- **TASK INSTRUCTIONS**: Only certain lines below are wanted: those starting at the line containing "D_A = D_MIX // 2" and ending at the line containing "L, D, E, F = DEPTH, D_MODEL, N_EXPERTS, D_EXPERT", both included, each retyped exactly.

- **DATA RECORDS**:
--------------------------------------------------

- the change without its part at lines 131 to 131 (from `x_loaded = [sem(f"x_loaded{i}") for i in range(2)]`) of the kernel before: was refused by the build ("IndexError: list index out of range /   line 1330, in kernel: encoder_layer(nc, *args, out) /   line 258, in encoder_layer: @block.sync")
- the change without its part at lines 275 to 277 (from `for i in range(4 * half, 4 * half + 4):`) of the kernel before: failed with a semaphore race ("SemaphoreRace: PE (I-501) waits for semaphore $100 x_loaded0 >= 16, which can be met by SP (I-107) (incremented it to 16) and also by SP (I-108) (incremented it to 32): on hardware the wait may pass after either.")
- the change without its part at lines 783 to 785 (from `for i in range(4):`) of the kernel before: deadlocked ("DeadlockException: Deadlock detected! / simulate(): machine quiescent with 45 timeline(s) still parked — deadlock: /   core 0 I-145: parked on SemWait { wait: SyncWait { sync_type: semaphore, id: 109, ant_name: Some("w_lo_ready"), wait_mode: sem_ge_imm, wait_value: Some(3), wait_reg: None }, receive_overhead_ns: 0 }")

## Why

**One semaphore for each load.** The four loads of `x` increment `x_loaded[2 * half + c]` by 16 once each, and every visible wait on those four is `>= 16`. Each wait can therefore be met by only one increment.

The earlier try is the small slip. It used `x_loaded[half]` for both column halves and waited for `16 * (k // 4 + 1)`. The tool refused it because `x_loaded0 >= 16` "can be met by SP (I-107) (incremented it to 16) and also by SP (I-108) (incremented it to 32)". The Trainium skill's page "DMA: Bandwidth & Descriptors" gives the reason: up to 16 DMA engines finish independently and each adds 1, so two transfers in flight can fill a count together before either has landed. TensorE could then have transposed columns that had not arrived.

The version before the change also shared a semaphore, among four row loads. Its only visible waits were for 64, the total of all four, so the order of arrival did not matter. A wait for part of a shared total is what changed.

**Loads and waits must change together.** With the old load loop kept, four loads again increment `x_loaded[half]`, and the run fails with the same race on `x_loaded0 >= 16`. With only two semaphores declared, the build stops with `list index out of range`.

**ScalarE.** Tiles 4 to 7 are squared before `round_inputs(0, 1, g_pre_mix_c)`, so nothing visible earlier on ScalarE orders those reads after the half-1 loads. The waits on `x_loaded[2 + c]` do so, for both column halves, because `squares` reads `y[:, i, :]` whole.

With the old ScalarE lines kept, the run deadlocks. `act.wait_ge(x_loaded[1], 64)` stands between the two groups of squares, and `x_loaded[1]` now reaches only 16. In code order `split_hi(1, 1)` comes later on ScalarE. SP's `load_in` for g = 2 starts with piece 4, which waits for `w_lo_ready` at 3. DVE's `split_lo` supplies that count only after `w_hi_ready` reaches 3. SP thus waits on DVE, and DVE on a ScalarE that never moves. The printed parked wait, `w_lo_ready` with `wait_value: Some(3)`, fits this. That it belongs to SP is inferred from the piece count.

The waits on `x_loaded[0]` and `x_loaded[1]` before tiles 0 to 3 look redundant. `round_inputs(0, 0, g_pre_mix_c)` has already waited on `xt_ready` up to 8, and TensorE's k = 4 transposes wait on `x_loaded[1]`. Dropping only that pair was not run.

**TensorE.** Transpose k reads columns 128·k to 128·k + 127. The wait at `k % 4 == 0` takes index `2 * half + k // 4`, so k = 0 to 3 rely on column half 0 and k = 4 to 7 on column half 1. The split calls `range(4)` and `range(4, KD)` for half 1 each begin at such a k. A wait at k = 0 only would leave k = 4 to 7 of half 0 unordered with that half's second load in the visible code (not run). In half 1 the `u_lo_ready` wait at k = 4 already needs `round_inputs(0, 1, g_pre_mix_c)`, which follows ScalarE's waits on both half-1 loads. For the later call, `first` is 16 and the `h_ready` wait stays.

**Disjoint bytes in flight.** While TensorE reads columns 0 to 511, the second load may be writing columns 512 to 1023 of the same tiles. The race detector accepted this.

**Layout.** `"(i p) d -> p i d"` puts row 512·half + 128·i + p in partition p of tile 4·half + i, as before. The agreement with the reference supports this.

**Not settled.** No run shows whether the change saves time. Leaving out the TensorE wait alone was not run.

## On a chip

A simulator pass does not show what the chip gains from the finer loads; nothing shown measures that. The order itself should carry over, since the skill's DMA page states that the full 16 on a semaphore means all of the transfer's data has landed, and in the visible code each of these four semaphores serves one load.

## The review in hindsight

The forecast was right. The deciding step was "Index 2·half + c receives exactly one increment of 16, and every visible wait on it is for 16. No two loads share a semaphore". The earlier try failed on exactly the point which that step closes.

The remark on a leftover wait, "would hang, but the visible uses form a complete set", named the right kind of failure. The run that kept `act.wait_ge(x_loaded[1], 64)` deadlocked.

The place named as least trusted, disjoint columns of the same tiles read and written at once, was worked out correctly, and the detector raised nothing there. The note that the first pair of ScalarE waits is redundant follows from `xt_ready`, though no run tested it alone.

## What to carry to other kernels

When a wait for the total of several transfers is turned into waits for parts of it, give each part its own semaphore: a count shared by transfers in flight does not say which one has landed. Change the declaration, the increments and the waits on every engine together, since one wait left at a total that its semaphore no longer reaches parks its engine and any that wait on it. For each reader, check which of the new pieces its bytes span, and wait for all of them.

--------------------------------------------------

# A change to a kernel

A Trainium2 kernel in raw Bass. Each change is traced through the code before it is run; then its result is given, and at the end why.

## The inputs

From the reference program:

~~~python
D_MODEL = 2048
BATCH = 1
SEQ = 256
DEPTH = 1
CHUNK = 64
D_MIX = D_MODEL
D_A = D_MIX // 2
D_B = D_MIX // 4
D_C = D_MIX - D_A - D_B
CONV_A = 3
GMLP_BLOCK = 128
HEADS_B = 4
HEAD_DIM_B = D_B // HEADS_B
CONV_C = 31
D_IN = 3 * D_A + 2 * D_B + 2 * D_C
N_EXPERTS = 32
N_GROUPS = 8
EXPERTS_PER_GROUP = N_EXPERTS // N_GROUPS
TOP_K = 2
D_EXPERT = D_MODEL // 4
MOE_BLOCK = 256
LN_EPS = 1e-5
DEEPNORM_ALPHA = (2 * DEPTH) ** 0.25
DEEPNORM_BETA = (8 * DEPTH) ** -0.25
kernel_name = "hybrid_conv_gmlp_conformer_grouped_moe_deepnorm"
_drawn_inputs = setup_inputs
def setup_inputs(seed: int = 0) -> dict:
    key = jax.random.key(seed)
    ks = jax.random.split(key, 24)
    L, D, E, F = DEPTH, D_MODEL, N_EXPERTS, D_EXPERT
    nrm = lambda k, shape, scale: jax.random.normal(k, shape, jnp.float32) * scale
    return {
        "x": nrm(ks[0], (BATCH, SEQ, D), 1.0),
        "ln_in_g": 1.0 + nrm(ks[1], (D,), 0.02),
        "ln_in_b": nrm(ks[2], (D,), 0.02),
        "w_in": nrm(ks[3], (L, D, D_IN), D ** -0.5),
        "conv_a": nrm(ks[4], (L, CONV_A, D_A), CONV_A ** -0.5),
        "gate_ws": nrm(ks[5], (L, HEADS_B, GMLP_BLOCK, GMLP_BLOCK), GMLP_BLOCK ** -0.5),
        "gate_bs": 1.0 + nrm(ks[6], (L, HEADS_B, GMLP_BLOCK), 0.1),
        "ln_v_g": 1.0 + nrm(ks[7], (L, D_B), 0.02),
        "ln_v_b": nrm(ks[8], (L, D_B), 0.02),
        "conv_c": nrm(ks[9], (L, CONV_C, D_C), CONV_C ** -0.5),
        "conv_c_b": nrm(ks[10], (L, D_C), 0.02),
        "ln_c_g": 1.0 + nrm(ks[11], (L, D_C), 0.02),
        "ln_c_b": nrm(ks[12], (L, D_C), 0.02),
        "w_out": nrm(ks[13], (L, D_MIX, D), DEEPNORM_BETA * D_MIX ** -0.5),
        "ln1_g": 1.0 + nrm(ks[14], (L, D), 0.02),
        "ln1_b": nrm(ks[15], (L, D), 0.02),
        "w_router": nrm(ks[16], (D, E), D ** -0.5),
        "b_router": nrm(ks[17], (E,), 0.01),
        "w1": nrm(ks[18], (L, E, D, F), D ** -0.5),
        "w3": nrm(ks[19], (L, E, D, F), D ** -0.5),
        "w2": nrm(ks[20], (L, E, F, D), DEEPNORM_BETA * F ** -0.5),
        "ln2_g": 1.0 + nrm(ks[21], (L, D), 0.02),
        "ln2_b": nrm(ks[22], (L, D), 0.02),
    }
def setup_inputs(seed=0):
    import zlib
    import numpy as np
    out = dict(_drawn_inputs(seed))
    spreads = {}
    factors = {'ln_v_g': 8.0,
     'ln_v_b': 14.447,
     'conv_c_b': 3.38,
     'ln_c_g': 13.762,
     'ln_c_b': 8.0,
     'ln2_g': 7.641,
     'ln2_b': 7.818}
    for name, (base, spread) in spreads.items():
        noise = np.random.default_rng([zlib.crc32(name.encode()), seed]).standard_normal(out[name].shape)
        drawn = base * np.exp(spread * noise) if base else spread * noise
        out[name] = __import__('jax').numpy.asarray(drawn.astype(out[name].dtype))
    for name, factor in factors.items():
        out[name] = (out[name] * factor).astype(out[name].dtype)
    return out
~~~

--------------------------------------------------

- **ANSWER BOX**:
D_A = D_MIX // 2
D_B = D_MIX // 4
D_C = D_MIX - D_A - D_B
CONV_A = 3
GMLP_BLOCK = 128
HEADS_B = 4
HEAD_DIM_B = D_B // HEADS_B
CONV_C = 31
D_IN = 3 * D_A + 2 * D_B + 2 * D_C
N_EXPERTS = 32
N_GROUPS = 8
EXPERTS_PER_GROUP = N_EXPERTS // N_GROUPS
TOP_K = 2
D_EXPERT = D_MODEL // 4
MOE_BLOCK = 256
LN_EPS = 1e-5
DEEPNORM_ALPHA = (2 * DEPTH) ** 0.25
DEEPNORM_BETA = (8 * DEPTH) ** -0.25
kernel_name = "hybrid_conv_gmlp_conformer_grouped_moe_deepnorm"
_drawn_inputs = setup_inputs
def setup_inputs(seed: int = 0) -> dict:
    key = jax.random.key(seed)
    ks = jax.random.split(key, 24)
    L, D, E, F = DEPTH, D_MODEL, N_EXPERTS, D_EXPERT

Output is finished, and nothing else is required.